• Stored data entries

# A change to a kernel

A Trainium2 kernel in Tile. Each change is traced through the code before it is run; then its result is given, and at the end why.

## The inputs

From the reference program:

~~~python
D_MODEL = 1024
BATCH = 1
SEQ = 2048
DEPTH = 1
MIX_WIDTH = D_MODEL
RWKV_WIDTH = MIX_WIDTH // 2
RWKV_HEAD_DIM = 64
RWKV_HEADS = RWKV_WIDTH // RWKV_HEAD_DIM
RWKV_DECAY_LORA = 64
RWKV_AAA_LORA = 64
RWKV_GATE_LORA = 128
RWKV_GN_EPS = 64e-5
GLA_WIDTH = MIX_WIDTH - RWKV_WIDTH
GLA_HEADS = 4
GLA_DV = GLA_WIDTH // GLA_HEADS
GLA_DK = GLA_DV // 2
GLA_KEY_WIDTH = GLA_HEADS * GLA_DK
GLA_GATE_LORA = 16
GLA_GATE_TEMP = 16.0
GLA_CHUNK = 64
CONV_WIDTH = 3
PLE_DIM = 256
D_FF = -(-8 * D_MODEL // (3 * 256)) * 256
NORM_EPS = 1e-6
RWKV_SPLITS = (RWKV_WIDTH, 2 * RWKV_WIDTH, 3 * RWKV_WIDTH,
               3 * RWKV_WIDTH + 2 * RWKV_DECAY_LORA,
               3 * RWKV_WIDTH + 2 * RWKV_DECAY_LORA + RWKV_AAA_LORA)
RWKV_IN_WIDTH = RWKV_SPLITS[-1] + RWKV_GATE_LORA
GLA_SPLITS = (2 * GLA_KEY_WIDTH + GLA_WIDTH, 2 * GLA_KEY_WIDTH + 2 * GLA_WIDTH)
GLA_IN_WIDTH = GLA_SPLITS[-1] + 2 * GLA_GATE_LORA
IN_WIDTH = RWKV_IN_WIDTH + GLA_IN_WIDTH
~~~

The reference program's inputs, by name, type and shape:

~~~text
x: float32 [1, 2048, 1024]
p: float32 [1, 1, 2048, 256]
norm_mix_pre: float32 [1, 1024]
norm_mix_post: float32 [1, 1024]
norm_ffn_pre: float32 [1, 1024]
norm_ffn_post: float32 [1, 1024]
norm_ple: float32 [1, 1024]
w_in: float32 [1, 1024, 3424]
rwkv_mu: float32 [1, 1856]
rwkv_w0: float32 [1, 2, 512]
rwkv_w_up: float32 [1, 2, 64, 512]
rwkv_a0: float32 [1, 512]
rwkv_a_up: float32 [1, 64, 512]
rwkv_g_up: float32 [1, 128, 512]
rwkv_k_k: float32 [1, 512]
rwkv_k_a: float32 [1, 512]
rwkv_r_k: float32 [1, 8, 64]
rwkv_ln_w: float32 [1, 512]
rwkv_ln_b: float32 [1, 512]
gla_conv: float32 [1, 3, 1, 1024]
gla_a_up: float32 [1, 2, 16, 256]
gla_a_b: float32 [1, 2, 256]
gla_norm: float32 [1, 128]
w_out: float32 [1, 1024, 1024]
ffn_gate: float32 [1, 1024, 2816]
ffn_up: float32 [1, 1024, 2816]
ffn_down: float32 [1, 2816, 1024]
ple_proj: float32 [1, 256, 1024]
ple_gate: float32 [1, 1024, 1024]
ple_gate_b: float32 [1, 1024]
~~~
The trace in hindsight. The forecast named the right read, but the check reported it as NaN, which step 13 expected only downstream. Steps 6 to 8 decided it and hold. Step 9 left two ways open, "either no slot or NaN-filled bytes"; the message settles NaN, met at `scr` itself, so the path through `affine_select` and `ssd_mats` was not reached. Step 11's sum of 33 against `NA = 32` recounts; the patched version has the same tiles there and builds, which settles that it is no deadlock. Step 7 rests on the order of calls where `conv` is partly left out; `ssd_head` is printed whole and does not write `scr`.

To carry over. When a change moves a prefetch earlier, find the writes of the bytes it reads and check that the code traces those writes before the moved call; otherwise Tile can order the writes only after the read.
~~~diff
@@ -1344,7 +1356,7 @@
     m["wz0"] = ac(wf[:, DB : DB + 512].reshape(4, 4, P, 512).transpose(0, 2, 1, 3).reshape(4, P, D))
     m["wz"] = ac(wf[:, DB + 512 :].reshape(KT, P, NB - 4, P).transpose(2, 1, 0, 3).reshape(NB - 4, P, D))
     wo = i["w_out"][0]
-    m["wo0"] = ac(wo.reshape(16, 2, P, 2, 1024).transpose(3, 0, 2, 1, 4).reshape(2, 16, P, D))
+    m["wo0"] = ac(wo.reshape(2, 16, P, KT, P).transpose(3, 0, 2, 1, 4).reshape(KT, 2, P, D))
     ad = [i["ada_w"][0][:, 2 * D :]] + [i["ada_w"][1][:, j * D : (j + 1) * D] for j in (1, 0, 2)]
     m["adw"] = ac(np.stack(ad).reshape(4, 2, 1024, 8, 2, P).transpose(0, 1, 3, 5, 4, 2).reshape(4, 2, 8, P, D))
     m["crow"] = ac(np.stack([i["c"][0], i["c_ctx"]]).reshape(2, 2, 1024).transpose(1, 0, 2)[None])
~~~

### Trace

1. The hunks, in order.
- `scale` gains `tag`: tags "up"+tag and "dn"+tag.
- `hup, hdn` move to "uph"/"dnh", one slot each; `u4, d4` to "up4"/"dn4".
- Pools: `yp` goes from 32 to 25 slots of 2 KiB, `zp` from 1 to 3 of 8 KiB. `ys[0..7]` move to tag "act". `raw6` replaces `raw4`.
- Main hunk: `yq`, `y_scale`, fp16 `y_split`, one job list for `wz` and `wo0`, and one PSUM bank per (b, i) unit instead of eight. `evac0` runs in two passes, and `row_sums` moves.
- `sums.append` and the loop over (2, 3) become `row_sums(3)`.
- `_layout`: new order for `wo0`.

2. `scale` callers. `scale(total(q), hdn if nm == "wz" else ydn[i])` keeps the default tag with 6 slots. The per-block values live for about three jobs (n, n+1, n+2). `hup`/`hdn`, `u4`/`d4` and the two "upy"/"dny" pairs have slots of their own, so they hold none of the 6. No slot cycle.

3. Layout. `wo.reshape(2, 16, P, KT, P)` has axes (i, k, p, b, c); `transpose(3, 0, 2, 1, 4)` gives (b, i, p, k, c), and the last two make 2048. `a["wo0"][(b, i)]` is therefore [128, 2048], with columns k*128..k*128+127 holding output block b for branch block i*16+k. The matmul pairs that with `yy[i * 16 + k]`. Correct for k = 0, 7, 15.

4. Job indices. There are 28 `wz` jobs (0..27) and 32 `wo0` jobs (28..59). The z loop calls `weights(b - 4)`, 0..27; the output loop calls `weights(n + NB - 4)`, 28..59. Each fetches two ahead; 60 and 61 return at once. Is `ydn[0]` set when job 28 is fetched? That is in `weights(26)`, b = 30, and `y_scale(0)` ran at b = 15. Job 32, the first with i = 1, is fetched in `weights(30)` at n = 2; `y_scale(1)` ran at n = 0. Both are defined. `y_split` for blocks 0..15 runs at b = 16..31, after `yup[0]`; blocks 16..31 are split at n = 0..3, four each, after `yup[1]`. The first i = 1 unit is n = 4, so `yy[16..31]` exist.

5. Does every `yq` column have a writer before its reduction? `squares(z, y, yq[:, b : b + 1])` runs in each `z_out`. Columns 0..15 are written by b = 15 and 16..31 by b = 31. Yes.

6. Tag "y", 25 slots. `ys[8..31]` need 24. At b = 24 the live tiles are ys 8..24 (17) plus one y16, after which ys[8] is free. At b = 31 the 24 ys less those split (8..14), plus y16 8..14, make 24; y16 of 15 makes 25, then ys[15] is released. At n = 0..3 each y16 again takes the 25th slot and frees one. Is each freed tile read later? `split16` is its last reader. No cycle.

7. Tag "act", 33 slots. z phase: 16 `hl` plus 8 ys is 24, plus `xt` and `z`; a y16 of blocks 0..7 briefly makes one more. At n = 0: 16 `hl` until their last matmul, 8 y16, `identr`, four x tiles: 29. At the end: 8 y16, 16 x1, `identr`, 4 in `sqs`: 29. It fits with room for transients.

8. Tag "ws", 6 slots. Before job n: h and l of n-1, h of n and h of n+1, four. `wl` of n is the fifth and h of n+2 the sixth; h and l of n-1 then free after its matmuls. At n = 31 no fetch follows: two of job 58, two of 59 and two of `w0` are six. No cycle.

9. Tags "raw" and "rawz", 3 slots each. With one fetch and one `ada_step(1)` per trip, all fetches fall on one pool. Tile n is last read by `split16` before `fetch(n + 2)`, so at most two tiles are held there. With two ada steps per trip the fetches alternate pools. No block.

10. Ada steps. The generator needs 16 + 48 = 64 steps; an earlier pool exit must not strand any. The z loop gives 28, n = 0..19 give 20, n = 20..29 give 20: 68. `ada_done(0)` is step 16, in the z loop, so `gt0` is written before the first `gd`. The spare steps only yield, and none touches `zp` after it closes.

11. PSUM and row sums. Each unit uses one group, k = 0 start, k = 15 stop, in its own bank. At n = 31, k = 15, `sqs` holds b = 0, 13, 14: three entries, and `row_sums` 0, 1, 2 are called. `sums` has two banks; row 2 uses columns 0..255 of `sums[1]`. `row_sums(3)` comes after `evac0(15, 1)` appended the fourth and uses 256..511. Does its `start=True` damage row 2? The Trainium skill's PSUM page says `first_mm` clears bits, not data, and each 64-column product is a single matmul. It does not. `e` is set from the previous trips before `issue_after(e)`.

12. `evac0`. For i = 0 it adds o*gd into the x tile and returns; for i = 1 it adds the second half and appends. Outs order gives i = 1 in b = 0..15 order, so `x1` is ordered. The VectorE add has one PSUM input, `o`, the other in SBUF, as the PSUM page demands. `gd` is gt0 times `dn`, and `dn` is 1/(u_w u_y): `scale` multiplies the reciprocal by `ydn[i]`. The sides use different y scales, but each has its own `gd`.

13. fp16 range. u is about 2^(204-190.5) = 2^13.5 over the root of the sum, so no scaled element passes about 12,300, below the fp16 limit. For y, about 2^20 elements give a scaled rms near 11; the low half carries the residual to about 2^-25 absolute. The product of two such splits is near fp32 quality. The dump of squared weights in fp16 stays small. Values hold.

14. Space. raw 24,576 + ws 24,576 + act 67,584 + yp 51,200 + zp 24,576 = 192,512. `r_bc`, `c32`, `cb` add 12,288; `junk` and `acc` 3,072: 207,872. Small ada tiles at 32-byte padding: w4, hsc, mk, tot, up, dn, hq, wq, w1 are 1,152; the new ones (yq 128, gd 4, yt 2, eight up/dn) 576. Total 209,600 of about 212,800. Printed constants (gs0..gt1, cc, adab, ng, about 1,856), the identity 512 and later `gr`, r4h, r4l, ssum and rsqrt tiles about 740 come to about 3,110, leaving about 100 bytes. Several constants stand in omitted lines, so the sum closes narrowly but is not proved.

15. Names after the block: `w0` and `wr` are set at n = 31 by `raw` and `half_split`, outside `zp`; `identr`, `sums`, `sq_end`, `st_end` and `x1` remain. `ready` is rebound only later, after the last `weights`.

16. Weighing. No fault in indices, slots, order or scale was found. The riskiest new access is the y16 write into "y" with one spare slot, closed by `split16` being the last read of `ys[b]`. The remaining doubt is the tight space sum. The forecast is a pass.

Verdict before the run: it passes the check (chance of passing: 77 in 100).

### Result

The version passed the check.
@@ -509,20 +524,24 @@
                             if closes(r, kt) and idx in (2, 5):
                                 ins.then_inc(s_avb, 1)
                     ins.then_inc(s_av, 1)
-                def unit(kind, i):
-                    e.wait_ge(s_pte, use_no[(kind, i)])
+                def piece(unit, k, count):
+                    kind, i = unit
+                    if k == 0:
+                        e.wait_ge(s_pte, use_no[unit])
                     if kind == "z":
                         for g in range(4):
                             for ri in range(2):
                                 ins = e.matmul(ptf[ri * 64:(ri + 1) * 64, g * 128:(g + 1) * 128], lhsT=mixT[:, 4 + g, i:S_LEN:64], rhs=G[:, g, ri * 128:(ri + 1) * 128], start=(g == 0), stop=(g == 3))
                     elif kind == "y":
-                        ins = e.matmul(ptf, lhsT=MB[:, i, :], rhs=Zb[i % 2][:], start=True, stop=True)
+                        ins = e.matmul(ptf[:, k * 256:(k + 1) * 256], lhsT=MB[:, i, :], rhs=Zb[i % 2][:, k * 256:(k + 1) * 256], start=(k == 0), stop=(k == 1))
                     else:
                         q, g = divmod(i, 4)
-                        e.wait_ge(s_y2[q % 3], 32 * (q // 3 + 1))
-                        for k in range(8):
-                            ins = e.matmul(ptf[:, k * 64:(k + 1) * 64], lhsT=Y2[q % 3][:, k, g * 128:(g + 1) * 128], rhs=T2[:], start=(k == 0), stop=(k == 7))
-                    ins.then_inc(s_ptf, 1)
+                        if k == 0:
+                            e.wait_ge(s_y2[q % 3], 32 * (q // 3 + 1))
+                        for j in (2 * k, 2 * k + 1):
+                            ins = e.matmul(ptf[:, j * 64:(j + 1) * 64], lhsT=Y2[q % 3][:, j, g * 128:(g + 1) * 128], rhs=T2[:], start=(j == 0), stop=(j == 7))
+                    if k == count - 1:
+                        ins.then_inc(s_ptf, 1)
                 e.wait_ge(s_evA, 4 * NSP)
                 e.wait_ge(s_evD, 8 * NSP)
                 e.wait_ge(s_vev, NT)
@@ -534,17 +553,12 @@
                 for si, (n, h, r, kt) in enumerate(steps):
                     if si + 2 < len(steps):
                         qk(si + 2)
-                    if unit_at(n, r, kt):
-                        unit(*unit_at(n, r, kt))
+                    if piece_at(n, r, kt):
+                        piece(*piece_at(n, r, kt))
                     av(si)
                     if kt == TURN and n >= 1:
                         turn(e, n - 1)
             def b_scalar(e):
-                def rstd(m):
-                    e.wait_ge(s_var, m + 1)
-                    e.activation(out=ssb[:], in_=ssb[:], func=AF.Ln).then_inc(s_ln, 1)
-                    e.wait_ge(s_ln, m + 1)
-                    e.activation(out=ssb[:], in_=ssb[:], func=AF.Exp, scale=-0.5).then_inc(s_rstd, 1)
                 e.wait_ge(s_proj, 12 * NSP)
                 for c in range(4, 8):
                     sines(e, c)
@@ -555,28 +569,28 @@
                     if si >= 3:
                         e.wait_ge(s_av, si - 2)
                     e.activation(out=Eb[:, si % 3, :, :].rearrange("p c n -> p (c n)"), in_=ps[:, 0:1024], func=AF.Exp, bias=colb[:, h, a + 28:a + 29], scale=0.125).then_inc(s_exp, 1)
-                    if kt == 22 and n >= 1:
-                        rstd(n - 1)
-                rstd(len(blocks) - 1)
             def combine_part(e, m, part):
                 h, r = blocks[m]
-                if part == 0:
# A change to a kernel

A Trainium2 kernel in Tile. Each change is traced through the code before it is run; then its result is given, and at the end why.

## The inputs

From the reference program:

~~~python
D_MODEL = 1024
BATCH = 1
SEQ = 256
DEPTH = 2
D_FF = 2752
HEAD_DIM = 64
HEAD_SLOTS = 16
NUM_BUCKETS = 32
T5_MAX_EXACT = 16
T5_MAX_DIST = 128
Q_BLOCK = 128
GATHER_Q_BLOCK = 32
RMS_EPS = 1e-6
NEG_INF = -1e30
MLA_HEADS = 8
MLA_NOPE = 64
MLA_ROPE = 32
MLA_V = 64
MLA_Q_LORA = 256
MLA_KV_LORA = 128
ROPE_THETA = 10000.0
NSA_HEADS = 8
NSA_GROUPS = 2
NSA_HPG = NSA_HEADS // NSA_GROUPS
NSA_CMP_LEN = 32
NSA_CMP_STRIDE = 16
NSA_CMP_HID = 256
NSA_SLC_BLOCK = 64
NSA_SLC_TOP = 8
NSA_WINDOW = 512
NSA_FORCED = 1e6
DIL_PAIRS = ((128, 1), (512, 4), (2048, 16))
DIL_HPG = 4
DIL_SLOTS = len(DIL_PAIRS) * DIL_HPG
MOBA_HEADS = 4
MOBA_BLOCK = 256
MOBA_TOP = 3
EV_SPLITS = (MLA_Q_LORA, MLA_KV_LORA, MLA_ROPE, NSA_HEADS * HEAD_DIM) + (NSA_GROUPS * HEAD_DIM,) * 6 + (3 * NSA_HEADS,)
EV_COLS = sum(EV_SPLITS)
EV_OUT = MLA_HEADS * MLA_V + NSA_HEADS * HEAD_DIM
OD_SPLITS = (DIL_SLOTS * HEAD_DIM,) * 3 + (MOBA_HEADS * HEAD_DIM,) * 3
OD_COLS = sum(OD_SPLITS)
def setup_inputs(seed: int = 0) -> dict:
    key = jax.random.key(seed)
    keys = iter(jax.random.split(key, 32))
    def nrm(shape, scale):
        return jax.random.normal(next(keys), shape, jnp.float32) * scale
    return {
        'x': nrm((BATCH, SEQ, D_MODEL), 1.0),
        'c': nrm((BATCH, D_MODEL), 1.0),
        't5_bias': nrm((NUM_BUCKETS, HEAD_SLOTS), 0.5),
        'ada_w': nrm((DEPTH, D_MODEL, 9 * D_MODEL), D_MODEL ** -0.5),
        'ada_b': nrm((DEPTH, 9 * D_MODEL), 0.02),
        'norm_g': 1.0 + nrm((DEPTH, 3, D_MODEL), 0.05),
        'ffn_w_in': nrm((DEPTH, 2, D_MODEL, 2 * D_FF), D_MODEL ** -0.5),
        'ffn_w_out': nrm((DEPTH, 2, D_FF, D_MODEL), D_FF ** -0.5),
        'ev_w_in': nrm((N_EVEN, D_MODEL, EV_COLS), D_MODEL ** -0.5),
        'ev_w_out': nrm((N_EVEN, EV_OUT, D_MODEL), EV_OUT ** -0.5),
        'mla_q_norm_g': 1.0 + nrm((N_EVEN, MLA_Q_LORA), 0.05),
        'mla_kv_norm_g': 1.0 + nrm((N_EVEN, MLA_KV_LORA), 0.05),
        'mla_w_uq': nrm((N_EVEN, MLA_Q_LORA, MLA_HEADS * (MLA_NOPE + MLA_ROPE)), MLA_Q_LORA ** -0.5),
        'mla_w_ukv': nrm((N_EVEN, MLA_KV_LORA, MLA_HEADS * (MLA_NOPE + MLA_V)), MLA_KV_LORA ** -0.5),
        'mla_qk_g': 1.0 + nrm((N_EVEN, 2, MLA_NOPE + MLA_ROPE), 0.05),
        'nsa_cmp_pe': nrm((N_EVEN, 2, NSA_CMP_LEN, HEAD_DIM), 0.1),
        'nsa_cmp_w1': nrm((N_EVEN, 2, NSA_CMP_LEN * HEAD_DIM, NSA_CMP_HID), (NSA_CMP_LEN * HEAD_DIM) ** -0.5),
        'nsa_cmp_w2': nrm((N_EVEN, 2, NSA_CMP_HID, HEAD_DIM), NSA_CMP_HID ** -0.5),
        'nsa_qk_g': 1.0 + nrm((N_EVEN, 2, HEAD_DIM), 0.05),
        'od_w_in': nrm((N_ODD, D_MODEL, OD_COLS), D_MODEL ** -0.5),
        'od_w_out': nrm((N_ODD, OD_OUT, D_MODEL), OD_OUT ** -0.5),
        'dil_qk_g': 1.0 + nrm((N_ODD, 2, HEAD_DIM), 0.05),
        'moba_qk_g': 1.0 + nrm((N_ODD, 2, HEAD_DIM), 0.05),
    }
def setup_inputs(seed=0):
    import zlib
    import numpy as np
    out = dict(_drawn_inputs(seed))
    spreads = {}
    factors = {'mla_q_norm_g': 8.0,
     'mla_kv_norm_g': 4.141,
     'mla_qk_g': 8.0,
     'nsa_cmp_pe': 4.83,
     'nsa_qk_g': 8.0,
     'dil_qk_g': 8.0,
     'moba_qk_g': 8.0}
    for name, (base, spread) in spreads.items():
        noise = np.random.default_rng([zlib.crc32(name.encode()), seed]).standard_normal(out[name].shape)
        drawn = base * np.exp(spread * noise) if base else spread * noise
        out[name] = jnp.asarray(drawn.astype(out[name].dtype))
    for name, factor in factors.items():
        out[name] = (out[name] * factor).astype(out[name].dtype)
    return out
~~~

• Task
Return exactly the lines above from the line that has "new order for" through the line that has "k = 0, 7, 15.", inclusive, and nothing else.

• Finished exercise
- `_layout`: new order for `wo0`.

2. `scale` callers. `scale(total(q), hdn if nm == "wz" else ydn[i])` keeps the default tag with 6 slots. The per-block values live for about three jobs (n, n+1, n+2). `hup`/`hdn`, `u4`/`d4` and the two "upy"/"dny" pairs have slots of their own, so they hold none of the 6. No slot cycle.

3. Layout. `wo.reshape(2, 16, P, KT, P)` has axes (i, k, p, b, c); `transpose(3, 0, 2, 1, 4)` gives (b, i, p, k, c), and the last two make 2048. `a["wo0"][(b, i)]` is therefore [128, 2048], with columns k*128..k*128+127 holding output block b for branch block i*16+k. The matmul pairs that with `yy[i * 16 + k]`. Correct for k = 0, 7, 15.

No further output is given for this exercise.